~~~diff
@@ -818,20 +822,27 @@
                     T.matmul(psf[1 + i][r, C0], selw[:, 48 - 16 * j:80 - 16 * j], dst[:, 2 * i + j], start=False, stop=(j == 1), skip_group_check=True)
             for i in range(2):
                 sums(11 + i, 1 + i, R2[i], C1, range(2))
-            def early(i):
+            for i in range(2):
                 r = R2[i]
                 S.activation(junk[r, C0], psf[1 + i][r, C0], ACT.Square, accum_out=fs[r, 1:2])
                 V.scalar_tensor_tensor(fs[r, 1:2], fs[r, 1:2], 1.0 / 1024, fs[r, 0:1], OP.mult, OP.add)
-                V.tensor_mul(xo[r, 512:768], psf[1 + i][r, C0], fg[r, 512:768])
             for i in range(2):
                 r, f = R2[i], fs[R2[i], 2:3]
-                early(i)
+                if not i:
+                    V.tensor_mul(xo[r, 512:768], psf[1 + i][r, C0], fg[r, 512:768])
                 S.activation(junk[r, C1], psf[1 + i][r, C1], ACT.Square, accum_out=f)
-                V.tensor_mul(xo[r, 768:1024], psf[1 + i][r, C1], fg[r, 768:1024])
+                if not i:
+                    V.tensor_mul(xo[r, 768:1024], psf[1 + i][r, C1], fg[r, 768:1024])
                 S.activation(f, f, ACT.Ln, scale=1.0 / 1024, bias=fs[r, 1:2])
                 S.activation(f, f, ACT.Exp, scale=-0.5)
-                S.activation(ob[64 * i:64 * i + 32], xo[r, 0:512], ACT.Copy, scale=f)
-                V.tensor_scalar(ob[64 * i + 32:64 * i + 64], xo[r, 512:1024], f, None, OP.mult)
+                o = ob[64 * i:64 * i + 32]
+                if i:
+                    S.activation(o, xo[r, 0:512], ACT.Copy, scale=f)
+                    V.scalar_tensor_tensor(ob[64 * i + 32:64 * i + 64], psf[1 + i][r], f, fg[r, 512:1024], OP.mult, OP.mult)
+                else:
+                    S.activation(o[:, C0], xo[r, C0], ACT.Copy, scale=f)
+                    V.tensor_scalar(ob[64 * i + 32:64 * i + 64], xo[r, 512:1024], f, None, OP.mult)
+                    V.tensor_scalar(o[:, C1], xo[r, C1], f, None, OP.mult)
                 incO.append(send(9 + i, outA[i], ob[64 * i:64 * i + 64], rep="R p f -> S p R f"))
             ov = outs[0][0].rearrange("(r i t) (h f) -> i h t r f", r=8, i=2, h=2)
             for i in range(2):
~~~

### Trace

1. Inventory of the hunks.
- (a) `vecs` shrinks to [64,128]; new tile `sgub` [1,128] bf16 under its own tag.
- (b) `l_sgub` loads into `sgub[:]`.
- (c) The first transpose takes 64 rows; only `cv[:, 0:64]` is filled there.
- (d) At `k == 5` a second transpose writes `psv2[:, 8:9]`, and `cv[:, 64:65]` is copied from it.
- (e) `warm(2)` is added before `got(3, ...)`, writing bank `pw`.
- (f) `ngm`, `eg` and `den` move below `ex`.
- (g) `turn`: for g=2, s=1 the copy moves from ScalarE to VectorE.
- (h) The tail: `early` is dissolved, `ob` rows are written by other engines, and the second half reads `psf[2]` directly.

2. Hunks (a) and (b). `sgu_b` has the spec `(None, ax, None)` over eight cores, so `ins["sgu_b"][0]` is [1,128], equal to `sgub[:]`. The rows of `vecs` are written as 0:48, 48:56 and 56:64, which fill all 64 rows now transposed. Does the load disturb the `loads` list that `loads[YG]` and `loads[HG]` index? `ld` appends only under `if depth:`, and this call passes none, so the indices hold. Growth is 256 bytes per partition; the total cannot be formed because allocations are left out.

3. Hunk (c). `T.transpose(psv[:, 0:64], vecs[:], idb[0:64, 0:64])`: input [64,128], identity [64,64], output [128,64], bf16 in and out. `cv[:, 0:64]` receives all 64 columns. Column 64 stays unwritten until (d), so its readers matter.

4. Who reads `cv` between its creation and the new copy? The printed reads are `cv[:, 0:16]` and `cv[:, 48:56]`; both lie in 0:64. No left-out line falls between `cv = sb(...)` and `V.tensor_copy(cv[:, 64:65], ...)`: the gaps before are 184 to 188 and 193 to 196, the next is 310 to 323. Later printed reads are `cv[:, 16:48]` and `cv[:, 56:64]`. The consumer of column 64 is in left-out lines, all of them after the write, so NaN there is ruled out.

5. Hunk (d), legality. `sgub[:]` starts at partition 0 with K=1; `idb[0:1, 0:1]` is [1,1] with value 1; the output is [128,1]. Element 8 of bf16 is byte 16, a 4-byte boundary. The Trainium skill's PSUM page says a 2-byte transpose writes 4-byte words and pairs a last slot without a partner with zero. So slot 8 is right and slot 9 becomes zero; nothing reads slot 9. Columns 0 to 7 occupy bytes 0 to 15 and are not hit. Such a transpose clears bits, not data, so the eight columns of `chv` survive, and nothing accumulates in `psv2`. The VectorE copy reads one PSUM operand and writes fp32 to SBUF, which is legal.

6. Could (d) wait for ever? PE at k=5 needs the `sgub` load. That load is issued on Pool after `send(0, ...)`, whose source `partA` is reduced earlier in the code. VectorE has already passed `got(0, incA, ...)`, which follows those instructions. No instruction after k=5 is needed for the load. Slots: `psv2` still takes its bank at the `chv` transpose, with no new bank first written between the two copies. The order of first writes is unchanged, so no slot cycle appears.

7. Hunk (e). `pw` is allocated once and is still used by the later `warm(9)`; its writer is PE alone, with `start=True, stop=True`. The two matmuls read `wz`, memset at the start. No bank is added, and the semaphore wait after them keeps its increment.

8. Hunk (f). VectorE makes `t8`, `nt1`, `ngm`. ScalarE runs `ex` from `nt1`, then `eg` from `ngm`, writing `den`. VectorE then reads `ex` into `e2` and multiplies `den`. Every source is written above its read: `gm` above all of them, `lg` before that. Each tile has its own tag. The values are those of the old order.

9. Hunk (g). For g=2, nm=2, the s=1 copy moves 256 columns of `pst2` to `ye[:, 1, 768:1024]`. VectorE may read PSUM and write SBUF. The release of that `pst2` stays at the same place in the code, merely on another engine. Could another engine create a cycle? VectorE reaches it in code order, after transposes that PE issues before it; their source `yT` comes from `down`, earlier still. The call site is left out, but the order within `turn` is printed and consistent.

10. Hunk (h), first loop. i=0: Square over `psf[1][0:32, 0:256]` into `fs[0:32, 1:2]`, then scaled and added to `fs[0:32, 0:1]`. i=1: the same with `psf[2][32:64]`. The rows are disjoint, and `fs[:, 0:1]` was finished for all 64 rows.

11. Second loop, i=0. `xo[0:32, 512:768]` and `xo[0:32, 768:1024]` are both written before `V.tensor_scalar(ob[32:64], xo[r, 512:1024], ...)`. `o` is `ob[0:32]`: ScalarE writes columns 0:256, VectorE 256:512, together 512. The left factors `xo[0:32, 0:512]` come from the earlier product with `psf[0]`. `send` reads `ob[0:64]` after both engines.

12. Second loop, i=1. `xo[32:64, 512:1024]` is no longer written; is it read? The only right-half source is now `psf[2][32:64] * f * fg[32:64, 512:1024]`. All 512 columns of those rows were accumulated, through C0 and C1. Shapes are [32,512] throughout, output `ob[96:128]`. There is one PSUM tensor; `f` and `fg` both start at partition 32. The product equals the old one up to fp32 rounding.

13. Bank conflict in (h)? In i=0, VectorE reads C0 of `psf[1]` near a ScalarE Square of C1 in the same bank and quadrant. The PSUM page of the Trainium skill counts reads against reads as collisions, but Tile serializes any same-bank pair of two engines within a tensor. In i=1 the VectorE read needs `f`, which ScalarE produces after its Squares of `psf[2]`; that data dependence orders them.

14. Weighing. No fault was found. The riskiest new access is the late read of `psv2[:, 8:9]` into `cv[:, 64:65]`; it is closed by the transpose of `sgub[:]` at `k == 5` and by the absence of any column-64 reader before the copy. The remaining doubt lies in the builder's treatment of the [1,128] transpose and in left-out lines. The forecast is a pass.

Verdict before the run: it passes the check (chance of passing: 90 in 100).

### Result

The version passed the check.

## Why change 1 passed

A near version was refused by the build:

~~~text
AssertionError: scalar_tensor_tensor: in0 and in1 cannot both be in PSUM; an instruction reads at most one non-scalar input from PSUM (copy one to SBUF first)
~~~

═══

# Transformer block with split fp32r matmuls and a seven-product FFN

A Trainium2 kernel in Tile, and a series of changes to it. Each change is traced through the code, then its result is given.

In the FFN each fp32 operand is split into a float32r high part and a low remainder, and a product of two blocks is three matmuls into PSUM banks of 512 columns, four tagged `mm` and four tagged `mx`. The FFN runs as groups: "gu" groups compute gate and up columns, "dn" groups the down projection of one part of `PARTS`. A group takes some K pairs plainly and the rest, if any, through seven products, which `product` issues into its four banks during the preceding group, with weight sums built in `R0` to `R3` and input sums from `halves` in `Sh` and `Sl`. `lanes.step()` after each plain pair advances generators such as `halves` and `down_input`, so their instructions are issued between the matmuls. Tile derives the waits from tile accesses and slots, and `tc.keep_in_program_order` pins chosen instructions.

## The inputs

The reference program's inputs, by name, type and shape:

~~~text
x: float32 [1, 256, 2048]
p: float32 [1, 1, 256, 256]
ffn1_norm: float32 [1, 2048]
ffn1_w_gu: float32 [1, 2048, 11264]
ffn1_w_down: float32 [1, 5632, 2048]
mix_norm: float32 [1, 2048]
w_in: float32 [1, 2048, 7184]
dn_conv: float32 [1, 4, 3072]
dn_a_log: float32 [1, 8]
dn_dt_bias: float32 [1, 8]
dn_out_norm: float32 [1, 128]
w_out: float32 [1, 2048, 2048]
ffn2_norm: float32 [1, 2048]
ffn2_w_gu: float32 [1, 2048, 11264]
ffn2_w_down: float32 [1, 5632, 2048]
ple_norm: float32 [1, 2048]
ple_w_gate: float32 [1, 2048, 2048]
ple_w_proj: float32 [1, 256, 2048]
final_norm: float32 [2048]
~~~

═══

| Required work |
The string "added" shows up in some lines of the listing. Copy each such line.

| Written answer |
- (e) `warm(2)` is added before `got(3, ...)`, writing bank `pw`.
7. Hunk (e). `pw` is allocated once and is still used by the later `warm(9)`; its writer is PE alone, with `start=True, stop=True`. The two matmuls read `wz`, memset at the start. No bank is added, and the semaphore wait after them keeps its increment.
10. Hunk (h), first loop. i=0: Square over `psf[1][0:32, 0:256]` into `fs[0:32, 1:2]`, then scaled and added to `fs[0:32, 0:1]`. i=1: the same with `psf[2][32:64]`. The rows are disjoint, and `fs[:, 0:1]` was finished for all 64 rows.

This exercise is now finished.